Source data
##########
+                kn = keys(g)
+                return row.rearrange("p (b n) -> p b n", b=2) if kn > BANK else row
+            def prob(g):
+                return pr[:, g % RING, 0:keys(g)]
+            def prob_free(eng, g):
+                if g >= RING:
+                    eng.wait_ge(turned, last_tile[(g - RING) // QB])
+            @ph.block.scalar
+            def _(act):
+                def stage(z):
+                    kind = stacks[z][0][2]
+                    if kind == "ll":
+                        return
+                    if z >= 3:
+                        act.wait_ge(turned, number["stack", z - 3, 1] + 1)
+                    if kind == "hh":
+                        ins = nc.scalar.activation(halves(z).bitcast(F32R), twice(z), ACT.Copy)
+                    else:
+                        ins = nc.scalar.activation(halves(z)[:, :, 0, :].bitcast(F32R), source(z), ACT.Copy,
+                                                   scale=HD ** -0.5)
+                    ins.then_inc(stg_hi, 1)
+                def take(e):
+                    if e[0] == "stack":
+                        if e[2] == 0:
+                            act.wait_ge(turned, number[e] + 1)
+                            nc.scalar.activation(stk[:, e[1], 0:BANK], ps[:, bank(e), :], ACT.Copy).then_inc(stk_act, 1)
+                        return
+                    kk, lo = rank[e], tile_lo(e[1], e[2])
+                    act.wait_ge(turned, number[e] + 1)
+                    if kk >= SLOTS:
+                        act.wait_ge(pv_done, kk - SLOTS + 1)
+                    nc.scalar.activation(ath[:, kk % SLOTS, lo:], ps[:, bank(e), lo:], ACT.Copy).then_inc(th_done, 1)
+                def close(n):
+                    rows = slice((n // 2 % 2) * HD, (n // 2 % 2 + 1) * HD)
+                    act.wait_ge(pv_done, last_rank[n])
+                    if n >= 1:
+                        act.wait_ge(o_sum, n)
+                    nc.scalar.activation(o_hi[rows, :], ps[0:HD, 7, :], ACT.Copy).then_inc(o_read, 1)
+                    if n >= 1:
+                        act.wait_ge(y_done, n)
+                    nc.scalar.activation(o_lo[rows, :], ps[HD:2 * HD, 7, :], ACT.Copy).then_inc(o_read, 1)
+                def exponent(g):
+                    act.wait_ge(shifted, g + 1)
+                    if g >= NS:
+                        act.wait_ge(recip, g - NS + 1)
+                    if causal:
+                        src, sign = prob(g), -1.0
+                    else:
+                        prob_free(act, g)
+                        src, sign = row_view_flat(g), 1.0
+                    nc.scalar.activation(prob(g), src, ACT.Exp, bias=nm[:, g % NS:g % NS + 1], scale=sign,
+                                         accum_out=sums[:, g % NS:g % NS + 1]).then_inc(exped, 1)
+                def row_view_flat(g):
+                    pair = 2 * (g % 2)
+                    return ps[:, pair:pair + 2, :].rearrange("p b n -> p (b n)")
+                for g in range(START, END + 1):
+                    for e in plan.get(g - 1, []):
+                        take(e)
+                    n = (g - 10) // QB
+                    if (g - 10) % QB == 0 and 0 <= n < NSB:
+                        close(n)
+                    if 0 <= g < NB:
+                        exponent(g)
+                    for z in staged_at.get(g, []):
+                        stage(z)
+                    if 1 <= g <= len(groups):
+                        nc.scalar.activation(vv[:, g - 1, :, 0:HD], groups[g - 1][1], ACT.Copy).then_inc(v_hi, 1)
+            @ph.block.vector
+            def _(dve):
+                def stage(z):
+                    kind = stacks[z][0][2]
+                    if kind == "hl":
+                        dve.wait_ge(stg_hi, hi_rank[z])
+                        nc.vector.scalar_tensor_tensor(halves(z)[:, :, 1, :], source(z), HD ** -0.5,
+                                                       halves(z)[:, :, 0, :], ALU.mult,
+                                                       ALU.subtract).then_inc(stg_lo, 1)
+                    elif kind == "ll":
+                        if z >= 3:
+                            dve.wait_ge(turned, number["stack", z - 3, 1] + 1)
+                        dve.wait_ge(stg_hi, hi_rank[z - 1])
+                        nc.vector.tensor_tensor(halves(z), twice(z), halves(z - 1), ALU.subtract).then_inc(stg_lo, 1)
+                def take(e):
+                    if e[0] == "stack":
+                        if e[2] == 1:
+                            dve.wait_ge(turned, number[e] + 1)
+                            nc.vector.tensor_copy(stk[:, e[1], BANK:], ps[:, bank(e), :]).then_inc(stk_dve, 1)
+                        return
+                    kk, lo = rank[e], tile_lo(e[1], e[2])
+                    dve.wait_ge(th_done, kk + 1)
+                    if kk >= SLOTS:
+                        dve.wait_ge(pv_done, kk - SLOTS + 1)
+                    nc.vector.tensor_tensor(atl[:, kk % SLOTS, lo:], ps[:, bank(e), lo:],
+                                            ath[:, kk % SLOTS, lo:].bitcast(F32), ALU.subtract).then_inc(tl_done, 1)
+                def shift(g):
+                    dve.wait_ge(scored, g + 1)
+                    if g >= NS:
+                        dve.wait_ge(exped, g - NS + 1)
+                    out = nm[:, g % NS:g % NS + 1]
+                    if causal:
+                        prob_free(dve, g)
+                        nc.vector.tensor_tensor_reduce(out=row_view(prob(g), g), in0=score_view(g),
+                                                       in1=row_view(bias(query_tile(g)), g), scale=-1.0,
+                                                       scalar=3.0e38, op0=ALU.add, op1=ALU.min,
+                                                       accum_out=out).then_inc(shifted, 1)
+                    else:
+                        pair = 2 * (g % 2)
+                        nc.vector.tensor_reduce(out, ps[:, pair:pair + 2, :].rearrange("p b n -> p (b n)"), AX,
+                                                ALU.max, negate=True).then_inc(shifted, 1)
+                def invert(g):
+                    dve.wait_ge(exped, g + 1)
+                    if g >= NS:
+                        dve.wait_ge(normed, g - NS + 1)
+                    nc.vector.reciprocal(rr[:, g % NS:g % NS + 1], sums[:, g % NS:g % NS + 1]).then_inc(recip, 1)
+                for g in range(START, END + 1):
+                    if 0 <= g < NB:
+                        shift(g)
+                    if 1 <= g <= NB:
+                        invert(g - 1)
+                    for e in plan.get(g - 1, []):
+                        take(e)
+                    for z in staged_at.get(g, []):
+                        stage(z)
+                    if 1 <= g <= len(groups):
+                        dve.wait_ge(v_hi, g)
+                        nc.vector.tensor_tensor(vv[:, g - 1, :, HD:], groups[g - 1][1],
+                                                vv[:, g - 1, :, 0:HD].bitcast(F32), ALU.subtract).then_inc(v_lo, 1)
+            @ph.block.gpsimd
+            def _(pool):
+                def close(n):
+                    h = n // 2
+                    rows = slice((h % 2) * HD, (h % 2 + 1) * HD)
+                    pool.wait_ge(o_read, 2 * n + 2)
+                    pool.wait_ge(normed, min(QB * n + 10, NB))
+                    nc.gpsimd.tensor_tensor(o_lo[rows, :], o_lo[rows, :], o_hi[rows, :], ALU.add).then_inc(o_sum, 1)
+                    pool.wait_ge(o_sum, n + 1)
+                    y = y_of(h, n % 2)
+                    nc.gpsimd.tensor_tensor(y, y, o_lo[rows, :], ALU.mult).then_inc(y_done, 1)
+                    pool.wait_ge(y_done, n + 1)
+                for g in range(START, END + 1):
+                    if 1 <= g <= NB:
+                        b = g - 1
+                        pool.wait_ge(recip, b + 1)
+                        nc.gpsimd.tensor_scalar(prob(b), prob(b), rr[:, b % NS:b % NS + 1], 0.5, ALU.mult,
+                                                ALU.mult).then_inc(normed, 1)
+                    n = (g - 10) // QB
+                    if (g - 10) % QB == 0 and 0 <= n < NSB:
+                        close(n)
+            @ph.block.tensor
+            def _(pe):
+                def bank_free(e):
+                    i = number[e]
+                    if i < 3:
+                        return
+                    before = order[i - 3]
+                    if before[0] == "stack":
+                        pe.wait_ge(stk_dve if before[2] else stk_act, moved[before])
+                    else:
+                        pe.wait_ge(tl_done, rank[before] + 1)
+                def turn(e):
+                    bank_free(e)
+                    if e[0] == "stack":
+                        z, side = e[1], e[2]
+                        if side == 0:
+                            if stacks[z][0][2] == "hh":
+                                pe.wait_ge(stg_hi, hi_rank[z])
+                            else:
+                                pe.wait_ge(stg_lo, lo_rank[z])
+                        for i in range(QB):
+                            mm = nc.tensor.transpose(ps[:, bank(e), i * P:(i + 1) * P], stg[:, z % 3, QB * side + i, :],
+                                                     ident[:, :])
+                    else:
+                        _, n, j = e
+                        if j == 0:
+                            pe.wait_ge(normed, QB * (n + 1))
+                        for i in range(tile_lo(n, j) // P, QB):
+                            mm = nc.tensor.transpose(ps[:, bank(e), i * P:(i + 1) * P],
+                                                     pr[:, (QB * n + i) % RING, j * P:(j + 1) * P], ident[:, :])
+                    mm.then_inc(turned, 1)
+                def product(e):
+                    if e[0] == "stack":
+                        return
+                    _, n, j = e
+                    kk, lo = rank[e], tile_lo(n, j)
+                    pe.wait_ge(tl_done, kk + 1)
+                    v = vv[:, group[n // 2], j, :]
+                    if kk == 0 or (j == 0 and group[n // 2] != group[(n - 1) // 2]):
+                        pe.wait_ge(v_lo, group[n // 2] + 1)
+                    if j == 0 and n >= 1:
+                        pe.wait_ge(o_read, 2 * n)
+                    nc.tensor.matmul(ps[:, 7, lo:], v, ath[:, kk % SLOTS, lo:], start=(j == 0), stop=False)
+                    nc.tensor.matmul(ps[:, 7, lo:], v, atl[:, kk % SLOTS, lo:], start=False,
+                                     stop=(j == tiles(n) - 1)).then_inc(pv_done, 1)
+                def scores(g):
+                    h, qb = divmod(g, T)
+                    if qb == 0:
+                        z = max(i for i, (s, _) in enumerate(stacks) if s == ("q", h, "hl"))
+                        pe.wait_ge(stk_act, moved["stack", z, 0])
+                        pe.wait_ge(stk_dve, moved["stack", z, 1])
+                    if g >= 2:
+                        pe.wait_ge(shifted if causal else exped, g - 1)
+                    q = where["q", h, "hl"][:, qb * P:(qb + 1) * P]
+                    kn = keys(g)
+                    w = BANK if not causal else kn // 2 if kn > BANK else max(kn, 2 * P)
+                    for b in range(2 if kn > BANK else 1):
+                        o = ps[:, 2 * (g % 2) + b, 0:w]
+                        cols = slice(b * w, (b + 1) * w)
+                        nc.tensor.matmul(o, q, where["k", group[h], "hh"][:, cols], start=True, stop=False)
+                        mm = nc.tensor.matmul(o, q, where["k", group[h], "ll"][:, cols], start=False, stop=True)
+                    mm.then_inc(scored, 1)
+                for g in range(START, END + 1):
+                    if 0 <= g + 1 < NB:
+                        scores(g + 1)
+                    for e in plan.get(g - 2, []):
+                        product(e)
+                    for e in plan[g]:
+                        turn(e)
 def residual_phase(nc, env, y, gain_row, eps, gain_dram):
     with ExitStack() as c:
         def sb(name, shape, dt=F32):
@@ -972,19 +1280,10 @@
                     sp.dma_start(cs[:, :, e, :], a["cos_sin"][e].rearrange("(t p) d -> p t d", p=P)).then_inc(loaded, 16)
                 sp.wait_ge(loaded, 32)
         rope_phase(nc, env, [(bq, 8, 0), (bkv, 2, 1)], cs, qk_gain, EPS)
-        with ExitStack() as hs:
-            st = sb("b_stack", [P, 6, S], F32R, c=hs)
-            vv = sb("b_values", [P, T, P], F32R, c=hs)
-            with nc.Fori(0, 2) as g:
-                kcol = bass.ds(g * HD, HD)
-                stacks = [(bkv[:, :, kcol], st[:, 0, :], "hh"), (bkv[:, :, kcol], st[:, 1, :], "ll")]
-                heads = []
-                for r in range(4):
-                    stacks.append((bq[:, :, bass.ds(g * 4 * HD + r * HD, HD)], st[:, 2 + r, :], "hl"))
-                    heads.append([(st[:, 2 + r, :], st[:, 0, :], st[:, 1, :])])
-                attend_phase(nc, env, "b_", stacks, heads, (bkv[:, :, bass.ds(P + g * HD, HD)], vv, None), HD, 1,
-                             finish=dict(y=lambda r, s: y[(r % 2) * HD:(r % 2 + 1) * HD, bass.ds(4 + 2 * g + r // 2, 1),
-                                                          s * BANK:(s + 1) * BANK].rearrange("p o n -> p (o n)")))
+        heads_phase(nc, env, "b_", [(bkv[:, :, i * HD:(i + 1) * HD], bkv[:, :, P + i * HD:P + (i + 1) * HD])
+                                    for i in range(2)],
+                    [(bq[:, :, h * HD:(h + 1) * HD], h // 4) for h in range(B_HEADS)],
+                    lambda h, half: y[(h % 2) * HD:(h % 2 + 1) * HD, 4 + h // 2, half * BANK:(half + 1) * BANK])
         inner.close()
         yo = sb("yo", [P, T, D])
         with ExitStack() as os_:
##########
### Exercise description
Wherever the string "gpsimd" appears in the entries above, list that line.

### Solution to the exercise
+            @ph.block.gpsimd
+                    nc.gpsimd.tensor_tensor(o_lo[rows, :], o_lo[rows, :], o_hi[rows, :], ALU.add).then_inc(o_sum, 1)
+                    nc.gpsimd.tensor_tensor(y, y, o_lo[rows, :], ALU.mult).then_inc(y_done, 1)
+                        nc.gpsimd.tensor_scalar(prob(b), prob(b), rr[:, b % NS:b % NS + 1], 0.5, ALU.mult,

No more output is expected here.